• _Exercise_: Every line from the first one in the listing down to the line with "rows 6 and 7." should be restated word for word.

----

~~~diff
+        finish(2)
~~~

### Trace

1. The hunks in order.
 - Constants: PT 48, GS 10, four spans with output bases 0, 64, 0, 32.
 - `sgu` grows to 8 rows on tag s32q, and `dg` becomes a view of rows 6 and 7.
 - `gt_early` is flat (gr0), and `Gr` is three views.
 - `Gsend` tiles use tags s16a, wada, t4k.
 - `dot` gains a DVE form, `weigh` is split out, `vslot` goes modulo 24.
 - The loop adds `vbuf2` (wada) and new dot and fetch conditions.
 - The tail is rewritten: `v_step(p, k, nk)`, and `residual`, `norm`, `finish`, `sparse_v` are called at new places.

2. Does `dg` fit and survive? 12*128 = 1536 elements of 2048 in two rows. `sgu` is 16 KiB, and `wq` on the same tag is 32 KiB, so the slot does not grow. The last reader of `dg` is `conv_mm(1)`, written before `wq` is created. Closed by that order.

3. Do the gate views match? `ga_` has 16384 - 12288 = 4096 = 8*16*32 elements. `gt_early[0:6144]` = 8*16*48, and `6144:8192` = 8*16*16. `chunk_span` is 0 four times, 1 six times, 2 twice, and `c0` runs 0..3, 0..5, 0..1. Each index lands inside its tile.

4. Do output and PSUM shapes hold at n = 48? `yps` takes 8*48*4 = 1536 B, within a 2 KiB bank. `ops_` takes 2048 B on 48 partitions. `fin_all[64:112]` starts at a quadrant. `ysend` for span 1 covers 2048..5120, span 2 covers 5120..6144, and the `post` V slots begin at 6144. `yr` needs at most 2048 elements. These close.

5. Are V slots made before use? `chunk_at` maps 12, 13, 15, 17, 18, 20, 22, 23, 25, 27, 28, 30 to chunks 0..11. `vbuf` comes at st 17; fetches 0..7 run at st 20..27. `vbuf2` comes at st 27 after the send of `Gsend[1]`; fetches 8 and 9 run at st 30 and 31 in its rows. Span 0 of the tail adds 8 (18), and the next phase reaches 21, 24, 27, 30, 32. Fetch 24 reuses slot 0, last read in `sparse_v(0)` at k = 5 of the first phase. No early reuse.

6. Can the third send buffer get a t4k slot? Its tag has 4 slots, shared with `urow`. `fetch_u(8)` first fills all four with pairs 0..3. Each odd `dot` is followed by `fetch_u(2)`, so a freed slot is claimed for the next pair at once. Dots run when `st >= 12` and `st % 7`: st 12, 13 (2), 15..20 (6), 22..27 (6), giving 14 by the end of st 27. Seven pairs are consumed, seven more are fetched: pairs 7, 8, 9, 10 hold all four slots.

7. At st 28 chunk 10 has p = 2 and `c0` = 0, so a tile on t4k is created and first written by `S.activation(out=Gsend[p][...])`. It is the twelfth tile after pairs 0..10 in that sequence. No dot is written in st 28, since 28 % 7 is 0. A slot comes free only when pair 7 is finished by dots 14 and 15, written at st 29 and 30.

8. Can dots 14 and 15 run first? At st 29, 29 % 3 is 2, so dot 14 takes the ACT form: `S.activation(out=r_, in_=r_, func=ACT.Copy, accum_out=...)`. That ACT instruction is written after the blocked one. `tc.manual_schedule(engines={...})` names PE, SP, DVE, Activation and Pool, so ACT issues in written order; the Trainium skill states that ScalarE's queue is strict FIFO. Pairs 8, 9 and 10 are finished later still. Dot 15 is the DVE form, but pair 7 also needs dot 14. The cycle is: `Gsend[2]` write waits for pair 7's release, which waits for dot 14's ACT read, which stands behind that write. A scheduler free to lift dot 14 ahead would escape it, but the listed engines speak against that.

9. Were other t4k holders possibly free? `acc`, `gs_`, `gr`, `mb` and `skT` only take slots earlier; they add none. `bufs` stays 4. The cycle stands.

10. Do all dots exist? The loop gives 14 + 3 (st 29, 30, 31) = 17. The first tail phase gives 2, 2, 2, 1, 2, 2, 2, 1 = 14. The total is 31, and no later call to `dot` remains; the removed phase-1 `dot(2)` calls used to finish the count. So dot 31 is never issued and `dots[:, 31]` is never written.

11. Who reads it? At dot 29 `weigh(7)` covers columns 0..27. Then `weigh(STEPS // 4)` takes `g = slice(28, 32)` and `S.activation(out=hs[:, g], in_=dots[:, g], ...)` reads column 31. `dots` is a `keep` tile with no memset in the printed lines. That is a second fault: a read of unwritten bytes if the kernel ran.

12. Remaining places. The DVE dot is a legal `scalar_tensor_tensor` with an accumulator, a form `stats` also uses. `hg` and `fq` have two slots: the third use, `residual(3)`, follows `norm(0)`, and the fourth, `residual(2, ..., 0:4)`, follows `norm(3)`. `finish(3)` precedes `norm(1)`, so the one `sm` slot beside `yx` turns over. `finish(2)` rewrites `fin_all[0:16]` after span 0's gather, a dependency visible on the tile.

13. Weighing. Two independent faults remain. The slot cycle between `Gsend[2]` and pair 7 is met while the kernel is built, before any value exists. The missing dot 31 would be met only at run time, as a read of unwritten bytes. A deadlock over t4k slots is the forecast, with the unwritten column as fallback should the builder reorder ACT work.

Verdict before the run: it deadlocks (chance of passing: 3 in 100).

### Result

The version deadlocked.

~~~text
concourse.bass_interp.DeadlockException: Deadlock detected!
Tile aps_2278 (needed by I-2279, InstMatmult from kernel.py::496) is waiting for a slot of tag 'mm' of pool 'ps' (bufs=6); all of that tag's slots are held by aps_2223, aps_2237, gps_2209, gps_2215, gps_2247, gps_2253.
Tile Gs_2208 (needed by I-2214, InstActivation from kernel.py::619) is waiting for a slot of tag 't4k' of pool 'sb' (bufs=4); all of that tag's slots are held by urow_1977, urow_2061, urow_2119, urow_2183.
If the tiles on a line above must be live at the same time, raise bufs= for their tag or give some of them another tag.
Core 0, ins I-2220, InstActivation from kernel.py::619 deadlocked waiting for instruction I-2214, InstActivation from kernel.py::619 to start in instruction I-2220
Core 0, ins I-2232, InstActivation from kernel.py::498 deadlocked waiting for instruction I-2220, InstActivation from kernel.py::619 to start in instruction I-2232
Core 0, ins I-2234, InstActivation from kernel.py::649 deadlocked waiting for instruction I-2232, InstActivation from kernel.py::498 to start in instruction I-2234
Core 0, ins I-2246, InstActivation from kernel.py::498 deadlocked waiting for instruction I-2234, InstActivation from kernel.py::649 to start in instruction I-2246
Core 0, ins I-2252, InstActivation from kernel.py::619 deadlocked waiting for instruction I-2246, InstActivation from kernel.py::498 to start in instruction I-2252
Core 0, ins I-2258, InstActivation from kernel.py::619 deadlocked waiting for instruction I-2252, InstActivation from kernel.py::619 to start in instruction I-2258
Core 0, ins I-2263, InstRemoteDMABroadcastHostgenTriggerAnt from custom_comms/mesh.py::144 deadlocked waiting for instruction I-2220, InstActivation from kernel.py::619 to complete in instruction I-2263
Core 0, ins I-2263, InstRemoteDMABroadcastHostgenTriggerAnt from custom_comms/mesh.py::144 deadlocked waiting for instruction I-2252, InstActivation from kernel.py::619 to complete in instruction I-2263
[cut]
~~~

----

• _Answer box_:
~~~diff
+        finish(2)
~~~

### Trace

1. The hunks in order.
 - Constants: PT 48, GS 10, four spans with output bases 0, 64, 0, 32.
 - `sgu` grows to 8 rows on tag s32q, and `dg` becomes a view of rows 6 and 7.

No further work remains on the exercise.